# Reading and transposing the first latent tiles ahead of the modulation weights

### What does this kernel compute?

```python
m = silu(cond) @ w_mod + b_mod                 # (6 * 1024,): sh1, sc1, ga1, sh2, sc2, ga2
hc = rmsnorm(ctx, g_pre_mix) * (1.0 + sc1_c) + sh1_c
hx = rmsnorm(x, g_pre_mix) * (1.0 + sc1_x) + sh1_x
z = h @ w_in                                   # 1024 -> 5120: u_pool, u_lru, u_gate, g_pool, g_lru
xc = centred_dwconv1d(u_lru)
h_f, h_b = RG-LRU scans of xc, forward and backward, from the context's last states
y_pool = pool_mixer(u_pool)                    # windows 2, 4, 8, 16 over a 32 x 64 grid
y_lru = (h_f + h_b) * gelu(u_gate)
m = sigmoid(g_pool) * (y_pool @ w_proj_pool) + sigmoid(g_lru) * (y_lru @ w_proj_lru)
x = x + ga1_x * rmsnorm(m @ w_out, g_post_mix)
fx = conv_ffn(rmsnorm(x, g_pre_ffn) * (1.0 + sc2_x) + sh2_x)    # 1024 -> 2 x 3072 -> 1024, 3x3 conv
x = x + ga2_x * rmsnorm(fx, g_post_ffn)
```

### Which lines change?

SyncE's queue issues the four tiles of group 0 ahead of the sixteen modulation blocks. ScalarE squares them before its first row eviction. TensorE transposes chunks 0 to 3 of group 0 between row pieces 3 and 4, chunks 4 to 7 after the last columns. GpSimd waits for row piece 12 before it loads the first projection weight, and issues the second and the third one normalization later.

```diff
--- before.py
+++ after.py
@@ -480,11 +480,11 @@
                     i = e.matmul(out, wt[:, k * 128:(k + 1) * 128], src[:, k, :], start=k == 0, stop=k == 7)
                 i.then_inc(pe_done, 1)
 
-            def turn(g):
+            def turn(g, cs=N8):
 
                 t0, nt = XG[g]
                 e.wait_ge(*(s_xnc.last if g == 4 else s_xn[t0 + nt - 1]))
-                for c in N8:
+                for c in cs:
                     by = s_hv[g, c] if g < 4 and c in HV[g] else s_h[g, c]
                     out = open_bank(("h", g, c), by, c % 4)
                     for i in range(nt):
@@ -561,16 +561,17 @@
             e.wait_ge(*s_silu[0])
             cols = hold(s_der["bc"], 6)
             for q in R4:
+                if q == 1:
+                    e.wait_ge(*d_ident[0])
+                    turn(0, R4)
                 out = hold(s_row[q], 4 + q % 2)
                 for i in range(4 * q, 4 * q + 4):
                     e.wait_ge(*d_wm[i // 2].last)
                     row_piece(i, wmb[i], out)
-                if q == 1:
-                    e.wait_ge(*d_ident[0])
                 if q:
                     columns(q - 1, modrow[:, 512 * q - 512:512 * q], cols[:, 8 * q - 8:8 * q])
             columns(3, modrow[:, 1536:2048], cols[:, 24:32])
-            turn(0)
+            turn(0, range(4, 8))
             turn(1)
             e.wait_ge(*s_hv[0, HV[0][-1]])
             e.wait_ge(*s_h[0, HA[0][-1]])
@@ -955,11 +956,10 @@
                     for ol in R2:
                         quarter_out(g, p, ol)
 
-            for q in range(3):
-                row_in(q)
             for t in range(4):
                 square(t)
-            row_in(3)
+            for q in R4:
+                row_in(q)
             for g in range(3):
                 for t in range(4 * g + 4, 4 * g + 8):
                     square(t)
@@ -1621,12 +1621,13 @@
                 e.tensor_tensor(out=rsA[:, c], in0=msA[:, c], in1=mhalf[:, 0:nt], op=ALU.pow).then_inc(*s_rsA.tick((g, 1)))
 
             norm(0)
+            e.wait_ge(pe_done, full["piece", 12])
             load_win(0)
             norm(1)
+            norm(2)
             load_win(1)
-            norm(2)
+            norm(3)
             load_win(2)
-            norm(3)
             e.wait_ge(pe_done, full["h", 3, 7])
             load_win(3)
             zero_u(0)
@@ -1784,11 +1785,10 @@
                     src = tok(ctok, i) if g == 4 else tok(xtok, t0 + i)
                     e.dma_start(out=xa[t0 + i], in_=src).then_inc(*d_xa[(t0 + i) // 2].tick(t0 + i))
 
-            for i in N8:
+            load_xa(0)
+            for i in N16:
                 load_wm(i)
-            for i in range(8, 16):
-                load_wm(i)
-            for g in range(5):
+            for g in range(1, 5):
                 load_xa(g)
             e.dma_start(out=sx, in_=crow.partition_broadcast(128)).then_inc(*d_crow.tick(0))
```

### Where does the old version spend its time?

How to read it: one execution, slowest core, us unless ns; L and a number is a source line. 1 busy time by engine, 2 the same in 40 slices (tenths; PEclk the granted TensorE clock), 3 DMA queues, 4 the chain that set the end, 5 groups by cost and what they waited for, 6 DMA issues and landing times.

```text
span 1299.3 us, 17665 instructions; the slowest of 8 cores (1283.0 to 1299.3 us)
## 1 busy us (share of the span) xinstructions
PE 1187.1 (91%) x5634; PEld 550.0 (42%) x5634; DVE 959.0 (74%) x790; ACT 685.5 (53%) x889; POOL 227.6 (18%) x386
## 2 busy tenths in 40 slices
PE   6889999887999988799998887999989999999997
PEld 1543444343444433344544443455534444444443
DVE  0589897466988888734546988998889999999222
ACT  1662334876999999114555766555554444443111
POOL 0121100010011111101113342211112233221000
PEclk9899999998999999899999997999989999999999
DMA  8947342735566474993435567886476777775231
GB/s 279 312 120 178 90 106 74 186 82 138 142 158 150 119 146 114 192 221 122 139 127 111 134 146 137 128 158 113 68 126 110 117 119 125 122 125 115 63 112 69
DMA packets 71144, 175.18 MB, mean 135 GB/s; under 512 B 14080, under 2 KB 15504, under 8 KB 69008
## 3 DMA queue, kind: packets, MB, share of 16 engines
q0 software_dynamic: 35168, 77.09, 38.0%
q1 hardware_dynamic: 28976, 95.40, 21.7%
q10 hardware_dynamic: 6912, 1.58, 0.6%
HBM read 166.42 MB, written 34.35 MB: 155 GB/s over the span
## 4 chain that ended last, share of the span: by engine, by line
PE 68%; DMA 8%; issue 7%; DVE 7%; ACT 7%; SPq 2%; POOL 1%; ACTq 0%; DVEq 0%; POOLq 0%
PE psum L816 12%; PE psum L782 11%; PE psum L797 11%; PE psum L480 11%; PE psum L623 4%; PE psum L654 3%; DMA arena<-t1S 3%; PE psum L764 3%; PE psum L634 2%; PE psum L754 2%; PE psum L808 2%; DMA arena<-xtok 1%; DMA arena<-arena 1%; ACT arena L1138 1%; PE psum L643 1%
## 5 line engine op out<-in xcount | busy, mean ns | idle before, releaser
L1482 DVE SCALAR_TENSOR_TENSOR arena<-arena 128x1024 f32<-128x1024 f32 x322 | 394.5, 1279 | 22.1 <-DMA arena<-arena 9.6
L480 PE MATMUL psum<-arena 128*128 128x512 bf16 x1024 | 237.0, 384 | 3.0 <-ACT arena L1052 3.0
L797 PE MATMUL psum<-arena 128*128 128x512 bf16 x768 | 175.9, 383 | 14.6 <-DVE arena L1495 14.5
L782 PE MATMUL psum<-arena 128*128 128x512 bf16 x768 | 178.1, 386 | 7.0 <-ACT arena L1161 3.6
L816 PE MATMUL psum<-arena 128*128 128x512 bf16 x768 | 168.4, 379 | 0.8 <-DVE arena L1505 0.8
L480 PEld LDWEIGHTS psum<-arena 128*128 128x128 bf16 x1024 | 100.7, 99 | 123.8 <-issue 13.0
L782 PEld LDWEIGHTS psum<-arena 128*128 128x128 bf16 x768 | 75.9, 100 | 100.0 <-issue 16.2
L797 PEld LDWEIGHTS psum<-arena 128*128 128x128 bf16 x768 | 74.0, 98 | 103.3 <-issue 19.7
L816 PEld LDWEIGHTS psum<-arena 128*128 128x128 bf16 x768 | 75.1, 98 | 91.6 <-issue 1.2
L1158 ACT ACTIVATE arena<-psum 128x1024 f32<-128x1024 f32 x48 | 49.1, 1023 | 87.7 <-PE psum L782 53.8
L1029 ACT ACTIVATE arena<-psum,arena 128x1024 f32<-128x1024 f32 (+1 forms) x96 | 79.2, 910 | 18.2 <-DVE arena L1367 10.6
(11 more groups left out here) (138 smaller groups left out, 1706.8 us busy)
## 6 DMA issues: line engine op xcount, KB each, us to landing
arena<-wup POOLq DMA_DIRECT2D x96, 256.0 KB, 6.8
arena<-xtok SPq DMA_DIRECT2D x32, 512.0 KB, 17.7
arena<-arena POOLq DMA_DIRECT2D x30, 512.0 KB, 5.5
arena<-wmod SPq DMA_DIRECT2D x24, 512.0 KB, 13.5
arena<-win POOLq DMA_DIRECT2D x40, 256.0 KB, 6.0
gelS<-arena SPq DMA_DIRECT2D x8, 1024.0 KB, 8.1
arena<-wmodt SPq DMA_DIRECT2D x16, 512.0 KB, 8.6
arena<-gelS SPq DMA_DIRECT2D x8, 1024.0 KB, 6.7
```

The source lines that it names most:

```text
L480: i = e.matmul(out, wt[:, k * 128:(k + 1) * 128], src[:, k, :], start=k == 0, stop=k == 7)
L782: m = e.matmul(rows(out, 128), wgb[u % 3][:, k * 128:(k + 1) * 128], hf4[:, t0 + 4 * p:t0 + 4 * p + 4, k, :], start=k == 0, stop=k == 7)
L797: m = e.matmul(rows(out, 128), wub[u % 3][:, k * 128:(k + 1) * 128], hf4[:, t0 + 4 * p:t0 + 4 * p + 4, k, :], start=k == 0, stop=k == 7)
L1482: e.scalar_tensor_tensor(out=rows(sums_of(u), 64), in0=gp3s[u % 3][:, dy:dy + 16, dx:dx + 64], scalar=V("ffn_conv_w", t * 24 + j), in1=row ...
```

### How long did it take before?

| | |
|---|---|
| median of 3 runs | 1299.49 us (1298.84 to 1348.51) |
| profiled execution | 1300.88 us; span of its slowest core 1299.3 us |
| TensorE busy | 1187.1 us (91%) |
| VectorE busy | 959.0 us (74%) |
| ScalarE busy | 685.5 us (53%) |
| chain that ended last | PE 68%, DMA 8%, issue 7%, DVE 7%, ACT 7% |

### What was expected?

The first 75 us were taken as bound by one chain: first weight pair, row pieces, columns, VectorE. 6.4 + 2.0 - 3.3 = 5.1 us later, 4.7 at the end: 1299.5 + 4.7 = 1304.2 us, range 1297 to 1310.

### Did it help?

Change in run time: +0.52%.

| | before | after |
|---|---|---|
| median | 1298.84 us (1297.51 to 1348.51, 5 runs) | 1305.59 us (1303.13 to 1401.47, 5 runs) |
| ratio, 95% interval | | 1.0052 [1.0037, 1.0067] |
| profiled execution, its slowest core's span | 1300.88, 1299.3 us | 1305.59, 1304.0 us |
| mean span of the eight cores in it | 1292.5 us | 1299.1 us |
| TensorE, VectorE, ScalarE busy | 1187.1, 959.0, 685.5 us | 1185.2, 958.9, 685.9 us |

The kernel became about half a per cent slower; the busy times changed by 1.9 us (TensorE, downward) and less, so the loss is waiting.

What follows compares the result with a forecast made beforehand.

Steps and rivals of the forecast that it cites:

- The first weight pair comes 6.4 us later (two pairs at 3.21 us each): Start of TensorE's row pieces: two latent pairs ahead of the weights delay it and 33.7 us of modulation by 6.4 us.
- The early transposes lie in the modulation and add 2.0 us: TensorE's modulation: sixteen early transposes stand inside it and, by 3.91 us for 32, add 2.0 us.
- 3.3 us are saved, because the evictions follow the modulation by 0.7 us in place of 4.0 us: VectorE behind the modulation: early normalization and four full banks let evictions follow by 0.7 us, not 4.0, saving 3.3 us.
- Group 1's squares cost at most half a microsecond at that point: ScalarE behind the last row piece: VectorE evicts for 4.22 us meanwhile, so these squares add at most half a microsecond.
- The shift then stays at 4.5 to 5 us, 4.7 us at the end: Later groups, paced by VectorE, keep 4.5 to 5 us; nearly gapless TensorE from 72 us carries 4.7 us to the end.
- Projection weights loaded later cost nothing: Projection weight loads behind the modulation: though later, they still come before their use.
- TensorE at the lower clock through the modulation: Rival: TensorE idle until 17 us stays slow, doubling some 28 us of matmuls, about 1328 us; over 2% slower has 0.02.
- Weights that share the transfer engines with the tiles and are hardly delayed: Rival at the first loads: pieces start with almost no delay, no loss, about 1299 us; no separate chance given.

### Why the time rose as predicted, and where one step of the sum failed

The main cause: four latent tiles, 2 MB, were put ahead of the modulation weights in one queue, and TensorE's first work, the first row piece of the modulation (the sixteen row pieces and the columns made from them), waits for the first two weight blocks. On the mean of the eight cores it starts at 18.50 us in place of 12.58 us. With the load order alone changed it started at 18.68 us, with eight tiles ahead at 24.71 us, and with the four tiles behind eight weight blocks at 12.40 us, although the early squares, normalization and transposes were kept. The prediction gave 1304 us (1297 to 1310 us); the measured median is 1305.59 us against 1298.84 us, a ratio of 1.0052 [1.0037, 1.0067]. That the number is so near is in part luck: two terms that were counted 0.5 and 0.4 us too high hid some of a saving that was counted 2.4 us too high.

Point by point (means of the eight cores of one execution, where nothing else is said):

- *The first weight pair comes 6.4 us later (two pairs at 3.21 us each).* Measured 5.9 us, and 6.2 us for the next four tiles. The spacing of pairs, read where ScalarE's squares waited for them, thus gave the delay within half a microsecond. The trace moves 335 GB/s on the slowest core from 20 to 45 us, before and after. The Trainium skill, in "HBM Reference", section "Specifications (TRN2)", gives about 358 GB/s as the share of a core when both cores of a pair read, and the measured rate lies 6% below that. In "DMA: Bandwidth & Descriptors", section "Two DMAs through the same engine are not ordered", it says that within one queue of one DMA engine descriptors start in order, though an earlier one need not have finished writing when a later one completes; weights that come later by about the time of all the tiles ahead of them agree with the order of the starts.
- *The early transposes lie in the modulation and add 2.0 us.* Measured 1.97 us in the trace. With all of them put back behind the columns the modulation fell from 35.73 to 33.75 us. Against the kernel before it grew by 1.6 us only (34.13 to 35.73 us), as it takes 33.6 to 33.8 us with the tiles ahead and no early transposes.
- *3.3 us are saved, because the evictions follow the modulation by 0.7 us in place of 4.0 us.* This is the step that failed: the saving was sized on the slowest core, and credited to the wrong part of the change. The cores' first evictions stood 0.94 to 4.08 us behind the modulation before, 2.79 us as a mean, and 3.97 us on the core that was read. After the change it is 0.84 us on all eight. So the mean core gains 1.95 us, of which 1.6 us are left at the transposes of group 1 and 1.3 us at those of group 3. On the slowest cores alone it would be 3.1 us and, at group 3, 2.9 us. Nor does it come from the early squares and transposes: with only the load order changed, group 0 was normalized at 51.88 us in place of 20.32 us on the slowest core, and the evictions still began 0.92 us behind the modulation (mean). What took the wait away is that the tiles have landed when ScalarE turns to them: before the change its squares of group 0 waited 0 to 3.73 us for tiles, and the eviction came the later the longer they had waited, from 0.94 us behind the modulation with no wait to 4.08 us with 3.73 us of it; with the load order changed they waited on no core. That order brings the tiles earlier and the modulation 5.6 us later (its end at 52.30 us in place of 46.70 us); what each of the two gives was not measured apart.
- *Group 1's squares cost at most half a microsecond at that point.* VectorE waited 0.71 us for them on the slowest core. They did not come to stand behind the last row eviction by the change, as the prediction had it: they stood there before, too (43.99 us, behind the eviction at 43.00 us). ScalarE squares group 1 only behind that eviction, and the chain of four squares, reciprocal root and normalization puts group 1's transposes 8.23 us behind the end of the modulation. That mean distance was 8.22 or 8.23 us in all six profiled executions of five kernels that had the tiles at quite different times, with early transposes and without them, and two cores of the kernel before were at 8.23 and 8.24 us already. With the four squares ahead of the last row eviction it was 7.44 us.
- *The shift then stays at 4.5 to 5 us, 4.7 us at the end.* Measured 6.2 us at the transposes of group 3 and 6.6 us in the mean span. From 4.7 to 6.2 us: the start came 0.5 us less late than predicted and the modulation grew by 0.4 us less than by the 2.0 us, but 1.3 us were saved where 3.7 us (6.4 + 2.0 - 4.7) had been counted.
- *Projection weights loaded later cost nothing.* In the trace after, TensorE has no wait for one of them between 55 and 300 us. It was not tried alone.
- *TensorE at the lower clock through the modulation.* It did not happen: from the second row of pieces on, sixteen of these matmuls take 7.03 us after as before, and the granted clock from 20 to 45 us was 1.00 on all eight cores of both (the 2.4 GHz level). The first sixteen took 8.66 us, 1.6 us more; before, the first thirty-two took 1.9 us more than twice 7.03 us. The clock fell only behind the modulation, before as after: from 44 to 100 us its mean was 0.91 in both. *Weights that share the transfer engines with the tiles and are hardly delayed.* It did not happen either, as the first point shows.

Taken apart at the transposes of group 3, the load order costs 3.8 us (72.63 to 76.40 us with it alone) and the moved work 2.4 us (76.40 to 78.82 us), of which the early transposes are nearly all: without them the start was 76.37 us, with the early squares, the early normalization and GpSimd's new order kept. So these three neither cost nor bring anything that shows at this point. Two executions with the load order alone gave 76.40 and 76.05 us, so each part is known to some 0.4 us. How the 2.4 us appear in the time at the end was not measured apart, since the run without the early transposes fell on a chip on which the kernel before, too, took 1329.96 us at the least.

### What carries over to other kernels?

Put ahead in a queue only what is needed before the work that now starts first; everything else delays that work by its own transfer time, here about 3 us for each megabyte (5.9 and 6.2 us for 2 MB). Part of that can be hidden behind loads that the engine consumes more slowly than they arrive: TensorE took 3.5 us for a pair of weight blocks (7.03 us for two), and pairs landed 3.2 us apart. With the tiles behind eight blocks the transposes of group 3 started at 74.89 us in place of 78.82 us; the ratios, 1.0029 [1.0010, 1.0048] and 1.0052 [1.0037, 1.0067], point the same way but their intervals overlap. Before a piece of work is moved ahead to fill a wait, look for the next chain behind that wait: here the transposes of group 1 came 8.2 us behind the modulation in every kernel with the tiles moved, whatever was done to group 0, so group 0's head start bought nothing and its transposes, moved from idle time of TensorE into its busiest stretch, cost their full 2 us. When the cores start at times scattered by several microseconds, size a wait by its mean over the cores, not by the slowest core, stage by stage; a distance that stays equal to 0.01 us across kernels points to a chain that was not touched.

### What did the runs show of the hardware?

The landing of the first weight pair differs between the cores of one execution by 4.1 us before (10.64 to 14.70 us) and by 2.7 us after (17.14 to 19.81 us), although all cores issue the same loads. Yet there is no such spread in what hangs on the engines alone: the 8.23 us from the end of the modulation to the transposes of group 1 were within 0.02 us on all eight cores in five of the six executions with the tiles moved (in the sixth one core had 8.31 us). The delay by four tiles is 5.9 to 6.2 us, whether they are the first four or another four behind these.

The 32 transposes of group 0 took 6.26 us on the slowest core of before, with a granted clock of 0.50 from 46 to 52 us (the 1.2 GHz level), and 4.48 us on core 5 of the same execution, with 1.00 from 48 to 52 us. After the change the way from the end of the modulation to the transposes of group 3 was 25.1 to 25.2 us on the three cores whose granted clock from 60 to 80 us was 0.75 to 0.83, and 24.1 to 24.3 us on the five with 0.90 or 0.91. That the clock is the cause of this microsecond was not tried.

----

## Task instructions:
Look above for the line with "### How long did it take before?" and the line with "958.9, 685.9 us |". Retype those two lines and every line between them exactly, adding nothing.

## Answer to this task:
### How long did it take before?

| | |
|---|---|
| median of 3 runs | 1299.49 us (1298.84 to 1348.51) |
| profiled execution | 1300.88 us; span of its slowest core 1299.3 us |
| TensorE busy | 1187.1 us (91%) |
| VectorE busy | 959.0 us (74%) |
| ScalarE busy | 685.5 us (53%) |
| chain that ended last | PE 68%, DMA 8%, issue 7%, DVE 7%, ACT 7% |

### What was expected?

The first 75 us were taken as bound by one chain: first weight pair, row pieces, columns, VectorE. 6.4 + 2.0 - 3.3 = 5.1 us later, 4.7 at the end: 1299.5 + 4.7 = 1304.2 us, range 1297 to 1310.

### Did it help?

Change in run time: +0.52%.

| | before | after |
|---|---|---|
| median | 1298.84 us (1297.51 to 1348.51, 5 runs) | 1305.59 us (1303.13 to 1401.47, 5 runs) |
| ratio, 95% interval | | 1.0052 [1.0037, 1.0067] |
| profiled execution, its slowest core's span | 1300.88, 1299.3 us | 1305.59, 1304.0 us |
| mean span of the eight cores in it | 1292.5 us | 1299.1 us |
| TensorE, VectorE, ScalarE busy | 1187.1, 959.0, 685.5 us | 1185.2, 958.9, 685.9 us |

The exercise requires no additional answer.